» What to work on: Do any lines in the data below contain "live"? If so, copy every one of them.

════════

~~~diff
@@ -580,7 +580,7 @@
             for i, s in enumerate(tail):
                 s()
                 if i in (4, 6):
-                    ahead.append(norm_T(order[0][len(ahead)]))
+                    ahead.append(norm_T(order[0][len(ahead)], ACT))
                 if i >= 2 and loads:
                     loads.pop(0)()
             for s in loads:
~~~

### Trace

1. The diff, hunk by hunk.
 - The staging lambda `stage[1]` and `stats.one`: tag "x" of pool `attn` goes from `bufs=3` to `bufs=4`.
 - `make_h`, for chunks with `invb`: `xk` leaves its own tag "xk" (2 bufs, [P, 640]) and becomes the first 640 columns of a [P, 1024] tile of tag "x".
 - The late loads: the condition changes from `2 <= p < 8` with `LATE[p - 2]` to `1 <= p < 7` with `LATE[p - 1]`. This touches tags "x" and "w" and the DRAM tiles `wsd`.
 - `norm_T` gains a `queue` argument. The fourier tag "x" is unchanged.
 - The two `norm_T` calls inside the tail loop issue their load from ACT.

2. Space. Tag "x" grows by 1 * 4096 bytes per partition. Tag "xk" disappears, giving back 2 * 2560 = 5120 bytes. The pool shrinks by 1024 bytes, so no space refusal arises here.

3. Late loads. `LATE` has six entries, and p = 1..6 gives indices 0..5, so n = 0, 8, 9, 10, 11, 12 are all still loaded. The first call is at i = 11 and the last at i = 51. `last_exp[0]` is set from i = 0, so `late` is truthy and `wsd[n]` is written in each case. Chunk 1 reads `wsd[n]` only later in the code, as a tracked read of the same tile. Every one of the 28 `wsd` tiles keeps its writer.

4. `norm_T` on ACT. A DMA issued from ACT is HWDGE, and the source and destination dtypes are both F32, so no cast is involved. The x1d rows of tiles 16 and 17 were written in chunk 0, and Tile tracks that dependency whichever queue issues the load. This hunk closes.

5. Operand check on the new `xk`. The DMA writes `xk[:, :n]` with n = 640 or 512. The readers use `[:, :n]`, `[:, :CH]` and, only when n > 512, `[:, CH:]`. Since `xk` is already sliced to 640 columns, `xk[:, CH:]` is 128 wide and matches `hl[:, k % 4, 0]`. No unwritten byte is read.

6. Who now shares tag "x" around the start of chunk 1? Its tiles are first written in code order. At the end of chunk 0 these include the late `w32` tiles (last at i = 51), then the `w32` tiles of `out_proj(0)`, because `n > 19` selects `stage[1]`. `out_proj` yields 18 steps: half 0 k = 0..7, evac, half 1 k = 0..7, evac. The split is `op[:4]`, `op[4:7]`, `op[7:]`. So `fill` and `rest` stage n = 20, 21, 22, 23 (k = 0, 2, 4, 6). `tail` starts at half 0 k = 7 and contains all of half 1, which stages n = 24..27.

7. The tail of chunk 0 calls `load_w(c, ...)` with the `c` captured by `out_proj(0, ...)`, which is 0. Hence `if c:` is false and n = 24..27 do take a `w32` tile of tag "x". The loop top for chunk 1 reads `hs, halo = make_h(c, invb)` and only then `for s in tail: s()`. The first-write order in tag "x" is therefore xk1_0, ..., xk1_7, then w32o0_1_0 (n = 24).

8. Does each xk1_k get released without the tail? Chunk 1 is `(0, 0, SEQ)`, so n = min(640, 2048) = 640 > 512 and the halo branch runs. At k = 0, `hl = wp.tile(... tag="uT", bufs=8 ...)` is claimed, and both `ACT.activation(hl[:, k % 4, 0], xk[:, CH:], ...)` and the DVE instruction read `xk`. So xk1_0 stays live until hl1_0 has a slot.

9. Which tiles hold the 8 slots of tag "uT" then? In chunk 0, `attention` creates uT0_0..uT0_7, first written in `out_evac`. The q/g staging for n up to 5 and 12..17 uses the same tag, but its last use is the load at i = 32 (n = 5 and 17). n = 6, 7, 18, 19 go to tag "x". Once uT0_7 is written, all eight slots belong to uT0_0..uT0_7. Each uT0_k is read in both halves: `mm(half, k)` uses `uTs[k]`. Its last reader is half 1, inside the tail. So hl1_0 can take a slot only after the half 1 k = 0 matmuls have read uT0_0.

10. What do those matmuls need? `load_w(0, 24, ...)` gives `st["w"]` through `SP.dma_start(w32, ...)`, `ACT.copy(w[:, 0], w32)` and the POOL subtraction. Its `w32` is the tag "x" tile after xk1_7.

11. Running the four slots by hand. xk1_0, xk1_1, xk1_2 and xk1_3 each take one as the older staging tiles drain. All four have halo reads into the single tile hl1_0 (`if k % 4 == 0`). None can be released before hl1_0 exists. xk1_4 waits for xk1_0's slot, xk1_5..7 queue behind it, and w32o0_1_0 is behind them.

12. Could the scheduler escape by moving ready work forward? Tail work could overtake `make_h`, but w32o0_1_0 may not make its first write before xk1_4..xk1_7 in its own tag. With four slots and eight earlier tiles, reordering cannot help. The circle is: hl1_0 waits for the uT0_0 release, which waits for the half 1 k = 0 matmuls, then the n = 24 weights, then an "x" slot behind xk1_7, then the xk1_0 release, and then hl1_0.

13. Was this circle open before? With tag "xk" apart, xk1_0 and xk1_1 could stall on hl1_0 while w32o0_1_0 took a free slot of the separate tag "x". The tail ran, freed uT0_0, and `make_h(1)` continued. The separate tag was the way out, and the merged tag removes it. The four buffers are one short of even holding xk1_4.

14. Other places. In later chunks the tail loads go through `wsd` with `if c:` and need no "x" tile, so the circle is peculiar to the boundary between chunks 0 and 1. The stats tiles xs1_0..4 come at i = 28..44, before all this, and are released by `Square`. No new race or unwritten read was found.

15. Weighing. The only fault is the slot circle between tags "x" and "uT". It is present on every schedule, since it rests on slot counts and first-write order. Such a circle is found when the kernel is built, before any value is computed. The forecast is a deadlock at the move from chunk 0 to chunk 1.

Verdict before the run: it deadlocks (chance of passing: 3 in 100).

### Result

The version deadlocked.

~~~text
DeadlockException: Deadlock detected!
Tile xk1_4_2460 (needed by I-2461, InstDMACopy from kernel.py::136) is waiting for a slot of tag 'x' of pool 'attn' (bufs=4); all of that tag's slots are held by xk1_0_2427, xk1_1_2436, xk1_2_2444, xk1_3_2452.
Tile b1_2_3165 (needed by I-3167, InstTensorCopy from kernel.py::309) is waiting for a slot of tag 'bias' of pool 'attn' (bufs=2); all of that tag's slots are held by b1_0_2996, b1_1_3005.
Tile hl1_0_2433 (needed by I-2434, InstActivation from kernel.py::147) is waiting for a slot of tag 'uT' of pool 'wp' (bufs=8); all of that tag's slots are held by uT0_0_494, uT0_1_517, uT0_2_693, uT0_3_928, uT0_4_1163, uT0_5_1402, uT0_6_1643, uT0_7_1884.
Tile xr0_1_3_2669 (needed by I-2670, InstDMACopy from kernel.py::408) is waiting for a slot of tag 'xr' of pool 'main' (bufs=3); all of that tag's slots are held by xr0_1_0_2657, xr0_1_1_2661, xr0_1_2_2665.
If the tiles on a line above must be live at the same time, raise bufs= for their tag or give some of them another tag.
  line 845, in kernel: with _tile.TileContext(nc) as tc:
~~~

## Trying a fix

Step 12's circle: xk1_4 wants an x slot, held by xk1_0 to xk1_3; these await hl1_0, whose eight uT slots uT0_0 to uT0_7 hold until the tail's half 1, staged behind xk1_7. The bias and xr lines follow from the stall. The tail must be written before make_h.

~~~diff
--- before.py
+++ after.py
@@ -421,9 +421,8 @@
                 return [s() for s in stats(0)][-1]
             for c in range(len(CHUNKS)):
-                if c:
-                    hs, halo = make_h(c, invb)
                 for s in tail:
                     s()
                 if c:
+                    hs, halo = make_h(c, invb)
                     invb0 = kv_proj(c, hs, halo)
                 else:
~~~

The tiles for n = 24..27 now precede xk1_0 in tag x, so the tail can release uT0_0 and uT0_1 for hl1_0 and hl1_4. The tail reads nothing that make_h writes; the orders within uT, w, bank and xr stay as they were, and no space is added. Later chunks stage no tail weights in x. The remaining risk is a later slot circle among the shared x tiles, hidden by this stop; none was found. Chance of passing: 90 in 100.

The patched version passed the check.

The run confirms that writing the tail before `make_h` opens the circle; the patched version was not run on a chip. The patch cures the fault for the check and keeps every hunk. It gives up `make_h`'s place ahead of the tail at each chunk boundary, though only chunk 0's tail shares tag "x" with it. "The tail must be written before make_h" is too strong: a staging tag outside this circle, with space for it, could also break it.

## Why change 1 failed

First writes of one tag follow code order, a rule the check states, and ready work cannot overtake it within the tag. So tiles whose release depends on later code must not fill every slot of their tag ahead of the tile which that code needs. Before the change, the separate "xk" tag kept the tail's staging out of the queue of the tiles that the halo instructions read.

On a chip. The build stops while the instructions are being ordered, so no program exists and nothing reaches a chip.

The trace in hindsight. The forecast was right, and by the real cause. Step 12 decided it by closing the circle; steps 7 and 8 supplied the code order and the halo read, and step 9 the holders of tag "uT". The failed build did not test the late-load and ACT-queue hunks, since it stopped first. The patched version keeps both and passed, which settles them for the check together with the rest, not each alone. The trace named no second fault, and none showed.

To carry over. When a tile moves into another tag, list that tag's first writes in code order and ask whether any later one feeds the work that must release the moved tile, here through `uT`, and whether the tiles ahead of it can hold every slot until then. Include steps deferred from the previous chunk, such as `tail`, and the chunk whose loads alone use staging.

════════

» Expected answer:
8. Does each xk1_k get released without the tail? Chunk 1 is `(0, 0, SEQ)`, so n = min(640, 2048) = 640 > 512 and the halo branch runs. At k = 0, `hl = wp.tile(... tag="uT", bufs=8 ...)` is claimed, and both `ACT.activation(hl[:, k % 4, 0], xk[:, CH:], ...)` and the DVE instruction read `xk`. So xk1_0 stays live until hl1_0 has a slot.
If the tiles on a line above must be live at the same time, raise bufs= for their tag or give some of them another tag.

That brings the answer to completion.